DIRECTIONS>
For the material that follows, return exactly the lines from the one with "8. How many" through the one with "kiA[0:64] and kiB[64:128].", both ends included.

EXTRACTED MATERIAL>
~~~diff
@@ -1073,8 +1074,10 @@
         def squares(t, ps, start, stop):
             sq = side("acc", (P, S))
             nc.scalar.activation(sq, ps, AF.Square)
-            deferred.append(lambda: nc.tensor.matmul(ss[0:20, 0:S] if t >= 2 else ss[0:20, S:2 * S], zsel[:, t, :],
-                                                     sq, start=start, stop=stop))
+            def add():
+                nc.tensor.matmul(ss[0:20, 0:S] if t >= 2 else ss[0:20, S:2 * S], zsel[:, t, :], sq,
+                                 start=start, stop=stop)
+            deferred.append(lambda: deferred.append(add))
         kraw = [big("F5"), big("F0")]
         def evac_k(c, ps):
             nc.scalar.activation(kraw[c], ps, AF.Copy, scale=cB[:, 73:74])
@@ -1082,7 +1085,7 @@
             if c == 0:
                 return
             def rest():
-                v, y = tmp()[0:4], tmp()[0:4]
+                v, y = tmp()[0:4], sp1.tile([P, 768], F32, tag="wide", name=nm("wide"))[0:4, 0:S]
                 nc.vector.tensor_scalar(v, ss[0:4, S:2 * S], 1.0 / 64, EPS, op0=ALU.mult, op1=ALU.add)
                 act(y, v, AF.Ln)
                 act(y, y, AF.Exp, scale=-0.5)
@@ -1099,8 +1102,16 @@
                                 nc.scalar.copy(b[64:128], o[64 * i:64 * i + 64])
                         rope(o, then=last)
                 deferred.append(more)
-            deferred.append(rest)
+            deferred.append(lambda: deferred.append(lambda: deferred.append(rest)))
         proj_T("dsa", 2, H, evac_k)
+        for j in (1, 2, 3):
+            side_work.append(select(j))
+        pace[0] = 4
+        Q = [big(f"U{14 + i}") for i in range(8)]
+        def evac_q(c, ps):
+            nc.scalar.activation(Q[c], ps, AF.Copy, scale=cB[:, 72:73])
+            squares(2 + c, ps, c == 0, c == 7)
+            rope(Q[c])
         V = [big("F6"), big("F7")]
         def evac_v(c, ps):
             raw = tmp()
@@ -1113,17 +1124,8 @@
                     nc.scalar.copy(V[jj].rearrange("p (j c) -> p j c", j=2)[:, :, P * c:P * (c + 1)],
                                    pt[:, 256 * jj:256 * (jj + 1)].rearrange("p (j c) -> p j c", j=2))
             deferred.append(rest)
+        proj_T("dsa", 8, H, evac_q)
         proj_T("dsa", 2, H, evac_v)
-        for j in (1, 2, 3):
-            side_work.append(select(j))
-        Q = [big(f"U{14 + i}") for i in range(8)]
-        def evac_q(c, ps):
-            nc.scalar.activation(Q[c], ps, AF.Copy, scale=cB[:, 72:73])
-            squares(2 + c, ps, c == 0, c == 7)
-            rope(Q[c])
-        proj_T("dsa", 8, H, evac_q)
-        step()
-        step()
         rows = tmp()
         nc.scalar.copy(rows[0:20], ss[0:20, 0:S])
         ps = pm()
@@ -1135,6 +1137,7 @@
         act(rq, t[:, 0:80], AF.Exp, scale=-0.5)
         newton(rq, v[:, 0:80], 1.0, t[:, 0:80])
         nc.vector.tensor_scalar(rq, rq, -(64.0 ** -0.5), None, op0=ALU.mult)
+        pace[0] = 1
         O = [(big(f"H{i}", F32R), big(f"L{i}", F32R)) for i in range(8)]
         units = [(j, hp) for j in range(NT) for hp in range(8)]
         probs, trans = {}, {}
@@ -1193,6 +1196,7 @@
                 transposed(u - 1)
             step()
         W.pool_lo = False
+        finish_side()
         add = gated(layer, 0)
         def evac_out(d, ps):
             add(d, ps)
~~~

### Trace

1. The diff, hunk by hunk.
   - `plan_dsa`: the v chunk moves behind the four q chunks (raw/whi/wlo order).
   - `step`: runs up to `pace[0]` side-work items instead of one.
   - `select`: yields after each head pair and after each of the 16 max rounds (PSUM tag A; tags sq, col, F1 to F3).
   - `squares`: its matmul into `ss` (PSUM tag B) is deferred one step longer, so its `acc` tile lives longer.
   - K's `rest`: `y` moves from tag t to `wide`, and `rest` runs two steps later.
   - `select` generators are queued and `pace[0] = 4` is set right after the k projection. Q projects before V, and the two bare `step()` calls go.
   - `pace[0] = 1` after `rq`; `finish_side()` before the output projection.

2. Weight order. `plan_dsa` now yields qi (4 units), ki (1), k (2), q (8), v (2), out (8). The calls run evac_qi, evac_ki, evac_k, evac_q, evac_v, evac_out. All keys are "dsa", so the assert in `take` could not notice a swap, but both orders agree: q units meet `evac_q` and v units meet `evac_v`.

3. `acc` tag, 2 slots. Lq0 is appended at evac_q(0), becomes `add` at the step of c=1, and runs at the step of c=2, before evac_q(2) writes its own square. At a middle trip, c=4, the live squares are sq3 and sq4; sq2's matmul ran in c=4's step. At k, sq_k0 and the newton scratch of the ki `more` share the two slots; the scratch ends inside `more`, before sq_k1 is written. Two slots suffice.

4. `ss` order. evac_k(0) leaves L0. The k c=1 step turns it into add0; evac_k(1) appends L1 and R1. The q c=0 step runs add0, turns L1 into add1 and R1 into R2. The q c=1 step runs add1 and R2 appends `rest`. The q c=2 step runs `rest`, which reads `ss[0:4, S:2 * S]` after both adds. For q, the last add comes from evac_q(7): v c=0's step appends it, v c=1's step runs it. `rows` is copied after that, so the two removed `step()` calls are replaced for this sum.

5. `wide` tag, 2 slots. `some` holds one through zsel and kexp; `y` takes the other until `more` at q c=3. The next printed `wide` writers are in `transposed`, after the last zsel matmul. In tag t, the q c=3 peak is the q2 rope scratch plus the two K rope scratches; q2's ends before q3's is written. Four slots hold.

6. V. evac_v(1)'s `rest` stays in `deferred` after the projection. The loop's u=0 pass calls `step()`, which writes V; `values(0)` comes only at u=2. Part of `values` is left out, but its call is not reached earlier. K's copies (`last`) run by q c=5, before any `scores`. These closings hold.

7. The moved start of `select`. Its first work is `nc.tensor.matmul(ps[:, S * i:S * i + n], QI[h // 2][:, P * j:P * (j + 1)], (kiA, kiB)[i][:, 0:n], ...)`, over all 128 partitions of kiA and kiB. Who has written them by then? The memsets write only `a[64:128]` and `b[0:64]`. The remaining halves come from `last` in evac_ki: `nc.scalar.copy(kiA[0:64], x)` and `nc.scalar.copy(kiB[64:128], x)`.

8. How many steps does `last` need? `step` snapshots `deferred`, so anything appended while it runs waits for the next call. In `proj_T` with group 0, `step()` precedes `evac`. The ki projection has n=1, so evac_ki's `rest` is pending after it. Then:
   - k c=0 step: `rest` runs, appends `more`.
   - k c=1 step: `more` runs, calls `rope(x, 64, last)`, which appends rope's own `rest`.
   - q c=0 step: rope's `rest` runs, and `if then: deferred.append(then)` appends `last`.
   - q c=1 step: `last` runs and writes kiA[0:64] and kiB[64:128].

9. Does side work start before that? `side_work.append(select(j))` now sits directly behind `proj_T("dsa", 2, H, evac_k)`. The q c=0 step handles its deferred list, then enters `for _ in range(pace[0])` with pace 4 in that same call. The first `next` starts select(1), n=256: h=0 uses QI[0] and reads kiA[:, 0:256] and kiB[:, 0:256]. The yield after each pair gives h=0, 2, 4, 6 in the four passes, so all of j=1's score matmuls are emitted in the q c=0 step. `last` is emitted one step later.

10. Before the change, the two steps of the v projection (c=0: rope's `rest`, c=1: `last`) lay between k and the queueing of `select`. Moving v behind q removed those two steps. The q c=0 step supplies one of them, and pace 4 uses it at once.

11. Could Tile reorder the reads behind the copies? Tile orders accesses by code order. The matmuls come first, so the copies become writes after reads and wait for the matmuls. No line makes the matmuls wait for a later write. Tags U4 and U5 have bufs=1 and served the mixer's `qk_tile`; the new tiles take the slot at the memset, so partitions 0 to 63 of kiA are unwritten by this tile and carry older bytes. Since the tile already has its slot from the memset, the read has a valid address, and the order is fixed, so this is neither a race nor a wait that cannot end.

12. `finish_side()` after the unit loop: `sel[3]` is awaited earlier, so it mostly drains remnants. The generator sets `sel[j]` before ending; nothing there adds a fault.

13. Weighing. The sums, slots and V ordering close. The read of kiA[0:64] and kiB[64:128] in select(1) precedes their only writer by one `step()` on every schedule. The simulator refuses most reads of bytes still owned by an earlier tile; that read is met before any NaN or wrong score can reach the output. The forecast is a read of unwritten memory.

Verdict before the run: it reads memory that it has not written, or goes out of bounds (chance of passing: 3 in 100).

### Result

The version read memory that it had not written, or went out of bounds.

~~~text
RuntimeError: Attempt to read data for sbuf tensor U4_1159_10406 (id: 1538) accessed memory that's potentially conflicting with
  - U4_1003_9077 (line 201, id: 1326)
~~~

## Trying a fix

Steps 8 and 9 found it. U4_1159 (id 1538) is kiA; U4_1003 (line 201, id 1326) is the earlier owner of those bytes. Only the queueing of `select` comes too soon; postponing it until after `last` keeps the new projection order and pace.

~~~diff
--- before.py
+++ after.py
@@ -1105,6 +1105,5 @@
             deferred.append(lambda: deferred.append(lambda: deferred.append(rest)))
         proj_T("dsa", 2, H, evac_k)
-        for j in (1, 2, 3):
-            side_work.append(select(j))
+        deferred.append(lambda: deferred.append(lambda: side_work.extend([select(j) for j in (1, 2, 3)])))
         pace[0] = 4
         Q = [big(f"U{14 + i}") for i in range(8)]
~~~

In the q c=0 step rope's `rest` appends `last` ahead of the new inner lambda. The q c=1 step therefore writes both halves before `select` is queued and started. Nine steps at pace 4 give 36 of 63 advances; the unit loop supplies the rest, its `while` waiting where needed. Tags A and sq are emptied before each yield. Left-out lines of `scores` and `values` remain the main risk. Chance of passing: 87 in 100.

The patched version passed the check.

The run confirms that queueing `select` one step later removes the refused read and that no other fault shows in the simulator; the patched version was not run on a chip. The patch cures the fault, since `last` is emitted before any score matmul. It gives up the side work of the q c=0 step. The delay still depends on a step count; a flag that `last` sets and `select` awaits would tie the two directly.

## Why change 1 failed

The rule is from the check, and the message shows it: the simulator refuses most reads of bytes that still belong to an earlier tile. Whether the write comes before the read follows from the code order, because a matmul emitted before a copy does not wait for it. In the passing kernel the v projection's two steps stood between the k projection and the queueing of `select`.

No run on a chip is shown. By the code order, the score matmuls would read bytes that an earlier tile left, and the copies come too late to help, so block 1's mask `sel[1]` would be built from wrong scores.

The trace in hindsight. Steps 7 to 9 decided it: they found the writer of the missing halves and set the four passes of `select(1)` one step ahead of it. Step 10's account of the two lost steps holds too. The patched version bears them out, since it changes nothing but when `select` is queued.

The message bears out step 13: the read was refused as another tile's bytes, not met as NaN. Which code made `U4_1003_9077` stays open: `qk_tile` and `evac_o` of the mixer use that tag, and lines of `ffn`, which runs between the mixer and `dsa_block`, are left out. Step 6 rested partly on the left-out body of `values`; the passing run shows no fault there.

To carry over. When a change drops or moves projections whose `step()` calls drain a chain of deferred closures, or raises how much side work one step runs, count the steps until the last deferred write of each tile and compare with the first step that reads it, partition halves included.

RESULT BELOW>
8. How many steps does `last` need? `step` snapshots `deferred`, so anything appended while it runs waits for the next call. In `proj_T` with group 0, `step()` precedes `evac`. The ki projection has n=1, so evac_ki's `rest` is pending after it. Then:
   - k c=0 step: `rest` runs, appends `more`.
   - k c=1 step: `more` runs, calls `rope(x, 64, last)`, which appends rope's own `rest`.
   - q c=0 step: rope's `rest` runs, and `if then: deferred.append(then)` appends `last`.
   - q c=1 step: `last` runs and writes kiA[0:64] and kiB[64:128].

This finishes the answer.